### Your task
Every line from the one containing "full total 48." to the one containing "7. Values. Tile" in the records below, both included, must be set down exactly, and no other line.

- - - - -

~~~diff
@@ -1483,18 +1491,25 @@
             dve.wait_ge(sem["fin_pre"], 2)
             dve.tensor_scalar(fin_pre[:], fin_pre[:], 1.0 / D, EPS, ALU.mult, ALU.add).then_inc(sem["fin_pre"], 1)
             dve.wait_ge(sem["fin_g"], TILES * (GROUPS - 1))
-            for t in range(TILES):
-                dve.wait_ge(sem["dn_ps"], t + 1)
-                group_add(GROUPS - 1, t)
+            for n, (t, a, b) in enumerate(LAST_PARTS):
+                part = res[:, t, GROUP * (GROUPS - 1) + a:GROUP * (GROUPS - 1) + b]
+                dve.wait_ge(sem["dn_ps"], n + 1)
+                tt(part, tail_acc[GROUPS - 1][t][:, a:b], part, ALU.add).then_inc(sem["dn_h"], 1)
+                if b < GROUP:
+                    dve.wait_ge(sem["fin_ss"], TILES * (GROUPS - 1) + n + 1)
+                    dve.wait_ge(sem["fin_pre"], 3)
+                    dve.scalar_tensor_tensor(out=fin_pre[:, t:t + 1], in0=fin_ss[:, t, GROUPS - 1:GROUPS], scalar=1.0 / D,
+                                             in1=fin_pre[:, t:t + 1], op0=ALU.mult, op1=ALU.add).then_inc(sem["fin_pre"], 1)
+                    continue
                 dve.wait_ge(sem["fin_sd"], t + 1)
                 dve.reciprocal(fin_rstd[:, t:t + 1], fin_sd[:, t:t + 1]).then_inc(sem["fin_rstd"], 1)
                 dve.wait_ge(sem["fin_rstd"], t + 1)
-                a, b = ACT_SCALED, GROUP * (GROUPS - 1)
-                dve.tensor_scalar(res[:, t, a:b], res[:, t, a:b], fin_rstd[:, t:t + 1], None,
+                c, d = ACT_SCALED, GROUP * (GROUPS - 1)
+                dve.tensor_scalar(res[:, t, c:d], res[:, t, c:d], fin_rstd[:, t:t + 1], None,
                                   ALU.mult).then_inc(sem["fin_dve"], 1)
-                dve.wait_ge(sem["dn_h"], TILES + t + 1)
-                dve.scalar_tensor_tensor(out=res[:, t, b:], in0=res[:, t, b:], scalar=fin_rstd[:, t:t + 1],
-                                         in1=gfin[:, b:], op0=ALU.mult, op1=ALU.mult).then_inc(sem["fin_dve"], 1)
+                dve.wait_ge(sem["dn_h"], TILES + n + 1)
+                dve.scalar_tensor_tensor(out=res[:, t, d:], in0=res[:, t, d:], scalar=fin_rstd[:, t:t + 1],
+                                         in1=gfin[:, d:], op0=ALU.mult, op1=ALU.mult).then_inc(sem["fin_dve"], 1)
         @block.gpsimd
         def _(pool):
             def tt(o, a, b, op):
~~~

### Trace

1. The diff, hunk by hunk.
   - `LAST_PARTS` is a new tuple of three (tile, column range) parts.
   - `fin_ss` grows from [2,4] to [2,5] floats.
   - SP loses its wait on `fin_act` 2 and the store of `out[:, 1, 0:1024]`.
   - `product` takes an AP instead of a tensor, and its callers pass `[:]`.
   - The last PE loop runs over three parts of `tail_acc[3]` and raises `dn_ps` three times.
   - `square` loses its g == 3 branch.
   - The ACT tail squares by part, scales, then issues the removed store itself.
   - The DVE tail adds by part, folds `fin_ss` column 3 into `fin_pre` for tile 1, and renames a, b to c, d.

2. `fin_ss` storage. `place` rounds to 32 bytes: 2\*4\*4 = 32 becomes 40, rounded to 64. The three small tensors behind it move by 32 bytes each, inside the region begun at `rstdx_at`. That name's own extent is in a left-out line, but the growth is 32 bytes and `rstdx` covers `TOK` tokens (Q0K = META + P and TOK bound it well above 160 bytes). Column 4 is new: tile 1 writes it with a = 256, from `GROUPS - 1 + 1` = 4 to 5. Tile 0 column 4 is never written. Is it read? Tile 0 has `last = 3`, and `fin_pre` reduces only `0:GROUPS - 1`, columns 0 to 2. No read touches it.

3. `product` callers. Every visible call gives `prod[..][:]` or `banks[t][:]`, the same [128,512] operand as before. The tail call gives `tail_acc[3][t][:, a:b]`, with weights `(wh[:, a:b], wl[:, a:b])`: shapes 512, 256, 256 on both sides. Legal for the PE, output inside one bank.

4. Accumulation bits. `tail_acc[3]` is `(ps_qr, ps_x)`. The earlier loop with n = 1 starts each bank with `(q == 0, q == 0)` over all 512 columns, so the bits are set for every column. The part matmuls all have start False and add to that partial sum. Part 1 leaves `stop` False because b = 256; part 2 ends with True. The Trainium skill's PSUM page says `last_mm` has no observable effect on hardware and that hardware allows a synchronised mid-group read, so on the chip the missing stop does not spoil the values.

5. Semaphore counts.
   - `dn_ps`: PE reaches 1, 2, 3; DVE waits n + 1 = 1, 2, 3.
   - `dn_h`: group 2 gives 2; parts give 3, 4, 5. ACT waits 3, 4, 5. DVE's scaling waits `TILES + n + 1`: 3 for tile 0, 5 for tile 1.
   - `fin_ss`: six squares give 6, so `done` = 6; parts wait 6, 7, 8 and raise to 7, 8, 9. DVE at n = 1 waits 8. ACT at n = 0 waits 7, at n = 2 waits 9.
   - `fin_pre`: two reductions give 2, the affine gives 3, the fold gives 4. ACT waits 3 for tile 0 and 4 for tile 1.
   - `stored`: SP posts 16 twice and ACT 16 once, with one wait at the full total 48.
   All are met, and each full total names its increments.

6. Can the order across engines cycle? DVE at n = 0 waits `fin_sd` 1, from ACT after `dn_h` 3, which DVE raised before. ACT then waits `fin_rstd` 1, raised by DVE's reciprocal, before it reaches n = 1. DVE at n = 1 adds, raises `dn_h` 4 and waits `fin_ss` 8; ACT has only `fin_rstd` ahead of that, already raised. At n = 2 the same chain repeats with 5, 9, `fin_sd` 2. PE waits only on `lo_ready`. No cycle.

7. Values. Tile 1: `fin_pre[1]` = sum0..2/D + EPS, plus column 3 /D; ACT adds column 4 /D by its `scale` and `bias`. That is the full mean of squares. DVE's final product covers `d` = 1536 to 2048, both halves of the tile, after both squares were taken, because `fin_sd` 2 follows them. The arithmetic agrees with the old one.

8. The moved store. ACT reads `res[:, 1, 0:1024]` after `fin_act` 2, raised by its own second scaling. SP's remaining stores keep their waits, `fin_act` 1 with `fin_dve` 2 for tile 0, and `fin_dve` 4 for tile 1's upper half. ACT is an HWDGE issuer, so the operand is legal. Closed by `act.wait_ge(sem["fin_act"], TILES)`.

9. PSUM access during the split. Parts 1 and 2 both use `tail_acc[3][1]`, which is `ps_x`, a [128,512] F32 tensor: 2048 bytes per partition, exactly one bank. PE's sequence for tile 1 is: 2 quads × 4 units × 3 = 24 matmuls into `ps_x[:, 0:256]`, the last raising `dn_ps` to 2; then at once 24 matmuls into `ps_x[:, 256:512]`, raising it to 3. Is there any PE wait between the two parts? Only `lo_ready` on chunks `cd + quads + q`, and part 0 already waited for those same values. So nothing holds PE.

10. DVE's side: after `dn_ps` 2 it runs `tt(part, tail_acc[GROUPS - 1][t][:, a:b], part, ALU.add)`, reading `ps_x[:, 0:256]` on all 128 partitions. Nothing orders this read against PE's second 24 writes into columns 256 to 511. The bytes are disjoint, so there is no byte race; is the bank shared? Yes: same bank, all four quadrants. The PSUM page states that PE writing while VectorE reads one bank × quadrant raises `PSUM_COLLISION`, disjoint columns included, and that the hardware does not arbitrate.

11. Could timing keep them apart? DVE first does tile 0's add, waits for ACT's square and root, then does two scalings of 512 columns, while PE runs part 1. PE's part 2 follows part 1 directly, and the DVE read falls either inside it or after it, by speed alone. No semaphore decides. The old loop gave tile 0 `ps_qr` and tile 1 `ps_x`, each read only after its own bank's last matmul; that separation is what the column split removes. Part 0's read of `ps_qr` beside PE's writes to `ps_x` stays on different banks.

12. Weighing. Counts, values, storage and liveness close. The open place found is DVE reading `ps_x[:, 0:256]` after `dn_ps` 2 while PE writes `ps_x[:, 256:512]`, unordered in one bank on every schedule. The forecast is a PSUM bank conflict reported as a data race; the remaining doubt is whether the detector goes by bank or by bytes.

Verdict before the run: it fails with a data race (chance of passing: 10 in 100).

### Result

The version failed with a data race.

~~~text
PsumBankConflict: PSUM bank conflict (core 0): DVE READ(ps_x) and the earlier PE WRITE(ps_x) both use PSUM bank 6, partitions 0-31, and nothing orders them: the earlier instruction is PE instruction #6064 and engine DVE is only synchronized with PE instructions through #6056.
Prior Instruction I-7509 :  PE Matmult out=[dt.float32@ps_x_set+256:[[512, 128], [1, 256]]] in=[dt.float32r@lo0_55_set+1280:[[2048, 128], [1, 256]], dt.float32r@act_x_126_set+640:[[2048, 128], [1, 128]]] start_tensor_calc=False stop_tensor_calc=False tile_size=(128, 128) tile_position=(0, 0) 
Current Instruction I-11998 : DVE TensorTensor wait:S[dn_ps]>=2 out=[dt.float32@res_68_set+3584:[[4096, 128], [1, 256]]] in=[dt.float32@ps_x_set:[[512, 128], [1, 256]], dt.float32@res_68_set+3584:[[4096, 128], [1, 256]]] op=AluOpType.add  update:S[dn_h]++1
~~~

- - - - -

### Reply to the task
   - `stored`: SP posts 16 twice and ACT 16 once, with one wait at the full total 48.
   All are met, and each full total names its increments.

6. Can the order across engines cycle? DVE at n = 0 waits `fin_sd` 1, from ACT after `dn_h` 3, which DVE raised before. ACT then waits `fin_rstd` 1, raised by DVE's reciprocal, before it reaches n = 1. DVE at n = 1 adds, raises `dn_h` 4 and waits `fin_ss` 8; ACT has only `fin_rstd` ahead of that, already raised. At n = 2 the same chain repeats with 5, 9, `fin_sd` 2. PE waits only on `lo_ready`. No cycle.

7. Values. Tile 1: `fin_pre[1]` = sum0..2/D + EPS, plus column 3 /D; ACT adds column 4 /D by its `scale` and `bias`. That is the full mean of squares. DVE's final product covers `d` = 1536 to 2048, both halves of the tile, after both squares were taken, because `fin_sd` 2 follows them. The arithmetic agrees with the old one.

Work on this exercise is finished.